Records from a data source
- - - - -

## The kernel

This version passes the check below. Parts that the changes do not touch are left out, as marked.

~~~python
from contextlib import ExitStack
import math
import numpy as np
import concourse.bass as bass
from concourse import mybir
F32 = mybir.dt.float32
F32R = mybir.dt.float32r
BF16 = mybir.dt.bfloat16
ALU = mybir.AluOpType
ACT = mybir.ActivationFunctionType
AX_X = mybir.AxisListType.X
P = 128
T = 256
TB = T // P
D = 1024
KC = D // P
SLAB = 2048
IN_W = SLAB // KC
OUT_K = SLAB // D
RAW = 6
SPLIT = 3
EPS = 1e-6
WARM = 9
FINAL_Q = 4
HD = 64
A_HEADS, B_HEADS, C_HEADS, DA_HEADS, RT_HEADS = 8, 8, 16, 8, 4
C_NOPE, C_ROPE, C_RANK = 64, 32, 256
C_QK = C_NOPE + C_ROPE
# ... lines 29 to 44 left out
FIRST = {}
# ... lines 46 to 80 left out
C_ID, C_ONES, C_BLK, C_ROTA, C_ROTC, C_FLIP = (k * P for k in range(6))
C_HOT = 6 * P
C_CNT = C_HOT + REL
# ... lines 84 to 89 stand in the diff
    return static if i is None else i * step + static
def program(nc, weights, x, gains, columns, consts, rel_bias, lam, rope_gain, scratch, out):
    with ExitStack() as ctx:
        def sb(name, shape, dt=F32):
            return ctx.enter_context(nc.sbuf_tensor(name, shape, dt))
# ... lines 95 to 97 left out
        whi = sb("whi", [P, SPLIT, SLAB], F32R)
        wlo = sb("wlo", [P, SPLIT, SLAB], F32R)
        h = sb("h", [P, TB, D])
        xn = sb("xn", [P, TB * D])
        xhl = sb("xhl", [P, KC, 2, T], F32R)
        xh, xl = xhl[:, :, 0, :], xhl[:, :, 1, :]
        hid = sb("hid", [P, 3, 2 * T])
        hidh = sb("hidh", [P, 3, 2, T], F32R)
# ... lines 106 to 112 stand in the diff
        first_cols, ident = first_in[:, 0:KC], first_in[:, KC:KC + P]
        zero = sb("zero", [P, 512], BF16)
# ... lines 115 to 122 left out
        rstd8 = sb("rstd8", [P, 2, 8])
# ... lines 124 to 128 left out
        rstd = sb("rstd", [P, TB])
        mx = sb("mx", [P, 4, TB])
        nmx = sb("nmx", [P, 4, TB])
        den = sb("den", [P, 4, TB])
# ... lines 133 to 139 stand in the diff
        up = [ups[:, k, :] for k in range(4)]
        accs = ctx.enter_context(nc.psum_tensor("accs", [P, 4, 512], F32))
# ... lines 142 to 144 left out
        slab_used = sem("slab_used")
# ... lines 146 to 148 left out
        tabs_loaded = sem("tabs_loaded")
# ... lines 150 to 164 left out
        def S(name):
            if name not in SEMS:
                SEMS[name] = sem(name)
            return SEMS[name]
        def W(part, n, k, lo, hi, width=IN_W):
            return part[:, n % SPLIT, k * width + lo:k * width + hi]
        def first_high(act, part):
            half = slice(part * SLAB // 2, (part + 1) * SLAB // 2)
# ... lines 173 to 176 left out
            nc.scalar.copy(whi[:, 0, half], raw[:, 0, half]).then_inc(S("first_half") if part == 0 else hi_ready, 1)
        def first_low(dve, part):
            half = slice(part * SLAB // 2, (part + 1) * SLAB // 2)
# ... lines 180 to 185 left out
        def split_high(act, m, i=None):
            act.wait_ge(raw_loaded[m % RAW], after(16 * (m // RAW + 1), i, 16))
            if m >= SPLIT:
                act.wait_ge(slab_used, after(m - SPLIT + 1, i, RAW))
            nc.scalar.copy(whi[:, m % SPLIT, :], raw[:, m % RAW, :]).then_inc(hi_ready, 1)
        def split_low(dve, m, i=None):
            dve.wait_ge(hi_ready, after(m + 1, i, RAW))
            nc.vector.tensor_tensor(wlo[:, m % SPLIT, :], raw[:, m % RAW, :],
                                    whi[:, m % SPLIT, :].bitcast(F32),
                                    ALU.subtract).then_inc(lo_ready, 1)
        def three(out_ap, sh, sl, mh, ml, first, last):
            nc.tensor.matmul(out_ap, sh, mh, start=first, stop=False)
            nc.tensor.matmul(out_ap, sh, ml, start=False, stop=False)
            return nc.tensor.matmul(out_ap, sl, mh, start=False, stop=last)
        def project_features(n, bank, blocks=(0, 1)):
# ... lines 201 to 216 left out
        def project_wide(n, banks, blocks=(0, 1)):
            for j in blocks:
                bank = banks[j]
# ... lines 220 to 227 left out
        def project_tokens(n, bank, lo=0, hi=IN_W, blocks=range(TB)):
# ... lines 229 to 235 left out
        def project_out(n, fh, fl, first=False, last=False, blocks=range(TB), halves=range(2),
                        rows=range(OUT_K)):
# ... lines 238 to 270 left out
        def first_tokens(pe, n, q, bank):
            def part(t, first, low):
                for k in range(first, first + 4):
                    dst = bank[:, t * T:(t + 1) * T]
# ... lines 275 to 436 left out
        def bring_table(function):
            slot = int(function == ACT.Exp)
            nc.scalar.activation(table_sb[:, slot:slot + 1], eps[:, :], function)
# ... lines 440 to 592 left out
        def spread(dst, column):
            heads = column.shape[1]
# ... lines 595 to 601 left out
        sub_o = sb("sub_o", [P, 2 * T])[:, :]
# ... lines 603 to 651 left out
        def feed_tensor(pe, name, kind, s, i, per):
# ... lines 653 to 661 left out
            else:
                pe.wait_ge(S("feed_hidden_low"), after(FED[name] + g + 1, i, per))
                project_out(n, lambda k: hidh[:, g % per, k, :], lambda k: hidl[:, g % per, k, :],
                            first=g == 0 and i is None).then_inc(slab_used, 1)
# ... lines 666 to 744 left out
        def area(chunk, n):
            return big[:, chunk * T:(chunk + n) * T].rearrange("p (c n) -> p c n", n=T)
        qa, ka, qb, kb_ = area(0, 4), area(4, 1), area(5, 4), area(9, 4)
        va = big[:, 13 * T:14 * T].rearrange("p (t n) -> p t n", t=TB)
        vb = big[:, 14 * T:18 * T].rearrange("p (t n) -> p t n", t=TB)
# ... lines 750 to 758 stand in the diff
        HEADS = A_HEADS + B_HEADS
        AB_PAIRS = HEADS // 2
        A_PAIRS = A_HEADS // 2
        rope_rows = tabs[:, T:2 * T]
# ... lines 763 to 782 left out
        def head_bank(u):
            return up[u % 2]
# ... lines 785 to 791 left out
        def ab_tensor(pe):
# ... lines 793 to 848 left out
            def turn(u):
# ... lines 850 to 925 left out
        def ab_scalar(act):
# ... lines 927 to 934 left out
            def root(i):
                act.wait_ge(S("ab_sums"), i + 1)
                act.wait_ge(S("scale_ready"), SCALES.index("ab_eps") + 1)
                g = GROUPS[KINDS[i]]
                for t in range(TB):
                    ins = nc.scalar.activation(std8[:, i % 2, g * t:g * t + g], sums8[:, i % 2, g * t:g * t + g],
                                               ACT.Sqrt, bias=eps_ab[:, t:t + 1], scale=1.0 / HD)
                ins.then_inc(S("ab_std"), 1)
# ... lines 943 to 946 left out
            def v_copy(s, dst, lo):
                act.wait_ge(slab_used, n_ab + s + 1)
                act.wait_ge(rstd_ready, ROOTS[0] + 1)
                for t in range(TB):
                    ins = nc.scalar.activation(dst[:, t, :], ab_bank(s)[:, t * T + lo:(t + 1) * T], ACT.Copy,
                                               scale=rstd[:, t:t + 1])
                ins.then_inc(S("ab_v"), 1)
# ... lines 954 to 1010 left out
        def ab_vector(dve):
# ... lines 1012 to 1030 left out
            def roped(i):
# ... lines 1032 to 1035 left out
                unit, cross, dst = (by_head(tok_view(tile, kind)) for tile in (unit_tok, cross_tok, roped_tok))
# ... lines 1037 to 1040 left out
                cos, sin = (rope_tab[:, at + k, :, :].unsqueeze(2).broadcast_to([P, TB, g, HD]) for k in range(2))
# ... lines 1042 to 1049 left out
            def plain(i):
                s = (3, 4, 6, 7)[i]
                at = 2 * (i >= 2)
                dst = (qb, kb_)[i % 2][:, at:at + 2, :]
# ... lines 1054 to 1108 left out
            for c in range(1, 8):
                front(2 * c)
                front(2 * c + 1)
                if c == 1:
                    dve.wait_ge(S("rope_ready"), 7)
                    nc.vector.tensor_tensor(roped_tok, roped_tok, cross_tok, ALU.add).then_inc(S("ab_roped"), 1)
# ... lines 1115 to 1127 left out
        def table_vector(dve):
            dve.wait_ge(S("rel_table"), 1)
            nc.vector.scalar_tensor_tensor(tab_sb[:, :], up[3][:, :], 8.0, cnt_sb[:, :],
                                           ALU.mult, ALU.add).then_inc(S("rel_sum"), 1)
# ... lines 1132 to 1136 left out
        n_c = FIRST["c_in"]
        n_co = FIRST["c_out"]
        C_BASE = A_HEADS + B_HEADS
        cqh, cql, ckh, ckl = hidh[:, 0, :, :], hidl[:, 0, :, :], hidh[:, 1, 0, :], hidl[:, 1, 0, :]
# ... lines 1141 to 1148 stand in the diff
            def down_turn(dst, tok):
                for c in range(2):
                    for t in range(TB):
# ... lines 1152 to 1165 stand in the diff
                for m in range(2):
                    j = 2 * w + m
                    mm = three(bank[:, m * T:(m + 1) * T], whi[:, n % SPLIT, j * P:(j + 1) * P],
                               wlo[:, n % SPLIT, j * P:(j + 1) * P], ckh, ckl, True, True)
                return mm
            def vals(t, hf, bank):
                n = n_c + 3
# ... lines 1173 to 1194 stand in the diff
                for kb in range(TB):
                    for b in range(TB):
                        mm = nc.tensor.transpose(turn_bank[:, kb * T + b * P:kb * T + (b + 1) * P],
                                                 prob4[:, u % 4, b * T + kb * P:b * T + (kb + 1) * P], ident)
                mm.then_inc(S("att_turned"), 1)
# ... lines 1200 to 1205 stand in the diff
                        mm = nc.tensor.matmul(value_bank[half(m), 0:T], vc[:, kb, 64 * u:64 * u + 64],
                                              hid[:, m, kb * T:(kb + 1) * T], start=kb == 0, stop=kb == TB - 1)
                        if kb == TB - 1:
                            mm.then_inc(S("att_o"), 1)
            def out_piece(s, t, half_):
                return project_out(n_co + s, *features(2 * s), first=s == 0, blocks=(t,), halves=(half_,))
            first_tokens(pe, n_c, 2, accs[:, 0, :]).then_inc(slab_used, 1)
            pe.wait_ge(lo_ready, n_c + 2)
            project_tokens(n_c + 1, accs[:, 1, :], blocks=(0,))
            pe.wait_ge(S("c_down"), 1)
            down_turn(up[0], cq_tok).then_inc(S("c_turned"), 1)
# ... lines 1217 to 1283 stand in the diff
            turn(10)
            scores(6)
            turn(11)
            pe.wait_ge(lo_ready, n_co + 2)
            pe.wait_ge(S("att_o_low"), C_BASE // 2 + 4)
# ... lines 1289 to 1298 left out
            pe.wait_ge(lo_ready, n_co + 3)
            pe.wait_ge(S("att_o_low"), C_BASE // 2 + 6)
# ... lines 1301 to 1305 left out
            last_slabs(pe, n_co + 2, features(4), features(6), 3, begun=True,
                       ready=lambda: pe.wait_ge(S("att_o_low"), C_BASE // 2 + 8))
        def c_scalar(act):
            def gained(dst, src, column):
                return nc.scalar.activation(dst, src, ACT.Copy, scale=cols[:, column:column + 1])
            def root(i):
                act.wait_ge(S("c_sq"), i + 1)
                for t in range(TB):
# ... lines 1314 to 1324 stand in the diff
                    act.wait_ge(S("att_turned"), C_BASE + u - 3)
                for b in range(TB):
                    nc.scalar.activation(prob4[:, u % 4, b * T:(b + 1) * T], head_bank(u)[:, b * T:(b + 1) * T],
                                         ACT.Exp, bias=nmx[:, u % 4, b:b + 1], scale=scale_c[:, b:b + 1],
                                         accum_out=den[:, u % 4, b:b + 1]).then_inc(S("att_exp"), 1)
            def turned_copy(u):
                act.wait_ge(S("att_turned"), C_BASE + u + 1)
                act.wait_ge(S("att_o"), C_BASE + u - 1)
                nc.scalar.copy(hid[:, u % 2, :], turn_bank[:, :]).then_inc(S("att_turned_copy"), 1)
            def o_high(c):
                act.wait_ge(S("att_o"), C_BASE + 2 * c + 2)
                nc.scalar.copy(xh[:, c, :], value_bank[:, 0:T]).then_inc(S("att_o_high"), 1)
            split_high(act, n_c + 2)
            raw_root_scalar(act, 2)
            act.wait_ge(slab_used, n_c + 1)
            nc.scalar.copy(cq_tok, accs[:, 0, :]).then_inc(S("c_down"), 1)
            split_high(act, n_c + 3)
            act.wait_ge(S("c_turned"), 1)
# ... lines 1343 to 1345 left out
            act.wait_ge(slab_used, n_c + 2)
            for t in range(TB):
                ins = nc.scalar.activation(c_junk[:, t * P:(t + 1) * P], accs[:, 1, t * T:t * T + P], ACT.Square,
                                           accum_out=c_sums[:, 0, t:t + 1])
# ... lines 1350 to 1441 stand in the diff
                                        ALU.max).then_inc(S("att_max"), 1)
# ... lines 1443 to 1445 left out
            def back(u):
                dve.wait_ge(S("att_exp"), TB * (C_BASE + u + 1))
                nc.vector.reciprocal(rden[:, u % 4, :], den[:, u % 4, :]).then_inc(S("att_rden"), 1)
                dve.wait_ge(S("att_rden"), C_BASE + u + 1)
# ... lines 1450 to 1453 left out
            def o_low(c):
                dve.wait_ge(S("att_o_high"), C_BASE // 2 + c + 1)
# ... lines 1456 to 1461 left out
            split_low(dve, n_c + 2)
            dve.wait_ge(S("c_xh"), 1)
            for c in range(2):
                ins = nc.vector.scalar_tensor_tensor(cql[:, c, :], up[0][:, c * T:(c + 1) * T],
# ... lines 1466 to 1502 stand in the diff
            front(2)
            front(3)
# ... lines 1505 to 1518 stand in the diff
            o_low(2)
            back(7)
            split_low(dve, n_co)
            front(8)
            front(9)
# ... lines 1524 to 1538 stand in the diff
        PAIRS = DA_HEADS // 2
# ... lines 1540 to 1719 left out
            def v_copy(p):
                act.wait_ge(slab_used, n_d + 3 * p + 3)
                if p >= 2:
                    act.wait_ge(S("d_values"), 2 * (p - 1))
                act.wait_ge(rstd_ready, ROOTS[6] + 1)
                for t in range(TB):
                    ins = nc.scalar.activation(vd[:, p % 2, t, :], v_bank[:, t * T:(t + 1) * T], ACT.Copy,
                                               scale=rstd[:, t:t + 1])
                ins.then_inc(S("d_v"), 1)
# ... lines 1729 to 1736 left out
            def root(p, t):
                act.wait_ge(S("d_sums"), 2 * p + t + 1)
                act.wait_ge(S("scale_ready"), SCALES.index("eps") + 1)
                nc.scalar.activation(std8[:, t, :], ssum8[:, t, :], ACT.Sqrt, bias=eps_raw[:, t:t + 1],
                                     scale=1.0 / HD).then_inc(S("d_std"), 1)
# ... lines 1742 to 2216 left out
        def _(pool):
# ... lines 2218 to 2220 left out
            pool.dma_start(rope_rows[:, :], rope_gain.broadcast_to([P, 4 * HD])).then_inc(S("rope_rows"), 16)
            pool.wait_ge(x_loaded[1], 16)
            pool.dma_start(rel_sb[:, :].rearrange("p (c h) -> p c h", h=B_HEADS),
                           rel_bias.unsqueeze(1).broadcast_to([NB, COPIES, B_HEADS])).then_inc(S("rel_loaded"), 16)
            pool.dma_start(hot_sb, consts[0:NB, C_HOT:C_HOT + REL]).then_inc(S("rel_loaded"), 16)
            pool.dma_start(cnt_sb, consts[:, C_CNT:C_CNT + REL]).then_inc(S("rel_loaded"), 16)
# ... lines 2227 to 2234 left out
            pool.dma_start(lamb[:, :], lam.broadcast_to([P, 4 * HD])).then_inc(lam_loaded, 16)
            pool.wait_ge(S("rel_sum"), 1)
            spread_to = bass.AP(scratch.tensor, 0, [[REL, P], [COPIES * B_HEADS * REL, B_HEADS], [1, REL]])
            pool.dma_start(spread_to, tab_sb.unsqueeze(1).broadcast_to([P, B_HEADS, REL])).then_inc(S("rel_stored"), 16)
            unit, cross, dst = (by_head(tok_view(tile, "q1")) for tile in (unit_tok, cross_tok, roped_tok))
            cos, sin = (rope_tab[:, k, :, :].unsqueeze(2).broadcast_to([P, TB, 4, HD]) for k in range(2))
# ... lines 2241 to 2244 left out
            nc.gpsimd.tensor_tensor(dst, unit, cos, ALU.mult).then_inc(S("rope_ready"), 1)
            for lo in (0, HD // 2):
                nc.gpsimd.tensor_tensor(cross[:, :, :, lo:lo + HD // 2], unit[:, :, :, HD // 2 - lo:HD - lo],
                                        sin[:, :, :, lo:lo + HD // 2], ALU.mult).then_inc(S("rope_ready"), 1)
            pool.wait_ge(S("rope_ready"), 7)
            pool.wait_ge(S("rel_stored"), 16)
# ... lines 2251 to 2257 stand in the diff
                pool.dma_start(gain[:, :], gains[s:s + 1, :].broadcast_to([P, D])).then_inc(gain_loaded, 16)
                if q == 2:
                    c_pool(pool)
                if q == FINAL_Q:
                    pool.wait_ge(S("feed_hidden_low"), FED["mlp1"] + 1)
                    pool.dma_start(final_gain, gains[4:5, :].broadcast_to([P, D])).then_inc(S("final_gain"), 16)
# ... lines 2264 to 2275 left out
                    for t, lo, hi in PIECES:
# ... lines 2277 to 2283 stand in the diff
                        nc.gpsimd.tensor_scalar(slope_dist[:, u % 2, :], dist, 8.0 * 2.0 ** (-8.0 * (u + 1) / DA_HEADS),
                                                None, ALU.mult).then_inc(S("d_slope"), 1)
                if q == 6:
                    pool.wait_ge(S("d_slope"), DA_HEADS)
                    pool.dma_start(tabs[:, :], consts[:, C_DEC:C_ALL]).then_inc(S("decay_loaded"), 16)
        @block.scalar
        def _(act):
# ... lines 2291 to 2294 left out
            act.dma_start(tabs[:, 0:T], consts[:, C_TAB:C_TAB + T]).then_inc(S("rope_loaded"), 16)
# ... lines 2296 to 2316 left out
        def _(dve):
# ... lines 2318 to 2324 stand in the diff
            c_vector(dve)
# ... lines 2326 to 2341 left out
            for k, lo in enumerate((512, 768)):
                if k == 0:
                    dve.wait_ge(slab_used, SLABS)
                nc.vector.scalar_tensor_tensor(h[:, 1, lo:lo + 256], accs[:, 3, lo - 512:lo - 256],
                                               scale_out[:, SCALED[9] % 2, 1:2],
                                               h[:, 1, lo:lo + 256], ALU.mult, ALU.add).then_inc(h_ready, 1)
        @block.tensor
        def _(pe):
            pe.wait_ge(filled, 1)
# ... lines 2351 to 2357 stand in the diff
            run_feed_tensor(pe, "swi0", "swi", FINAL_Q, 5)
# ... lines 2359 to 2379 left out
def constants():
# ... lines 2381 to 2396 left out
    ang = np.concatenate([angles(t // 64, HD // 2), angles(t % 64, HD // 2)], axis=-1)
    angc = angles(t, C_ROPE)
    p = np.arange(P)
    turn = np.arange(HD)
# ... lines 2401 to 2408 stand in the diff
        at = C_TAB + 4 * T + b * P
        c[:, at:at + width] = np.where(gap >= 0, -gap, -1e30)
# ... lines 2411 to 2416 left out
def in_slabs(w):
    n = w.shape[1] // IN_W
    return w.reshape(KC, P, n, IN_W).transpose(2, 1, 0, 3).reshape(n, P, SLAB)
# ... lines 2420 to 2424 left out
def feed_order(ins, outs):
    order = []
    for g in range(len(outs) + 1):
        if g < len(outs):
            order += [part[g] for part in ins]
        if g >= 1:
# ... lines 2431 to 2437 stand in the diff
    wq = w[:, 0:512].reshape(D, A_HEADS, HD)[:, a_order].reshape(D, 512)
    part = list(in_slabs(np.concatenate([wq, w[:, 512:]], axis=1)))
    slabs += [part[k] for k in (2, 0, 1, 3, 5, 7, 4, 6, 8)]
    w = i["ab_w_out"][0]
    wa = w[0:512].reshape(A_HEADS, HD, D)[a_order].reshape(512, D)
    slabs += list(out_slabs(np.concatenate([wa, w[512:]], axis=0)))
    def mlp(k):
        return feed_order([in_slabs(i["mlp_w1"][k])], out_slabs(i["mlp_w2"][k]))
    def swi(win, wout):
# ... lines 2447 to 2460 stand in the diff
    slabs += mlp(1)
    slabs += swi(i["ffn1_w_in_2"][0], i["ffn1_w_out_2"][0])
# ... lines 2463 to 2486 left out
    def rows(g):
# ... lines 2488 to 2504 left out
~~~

- - - - -

→ EXERCISE PROMPT: From the entries above, copy out every line where the string "hidl" appears.

→ EXERCISE RESULT:
                project_out(n, lambda k: hidh[:, g % per, k, :], lambda k: hidl[:, g % per, k, :],
        cqh, cql, ckh, ckl = hidh[:, 0, :, :], hidl[:, 0, :, :], hidh[:, 1, 0, :], hidl[:, 1, 0, :]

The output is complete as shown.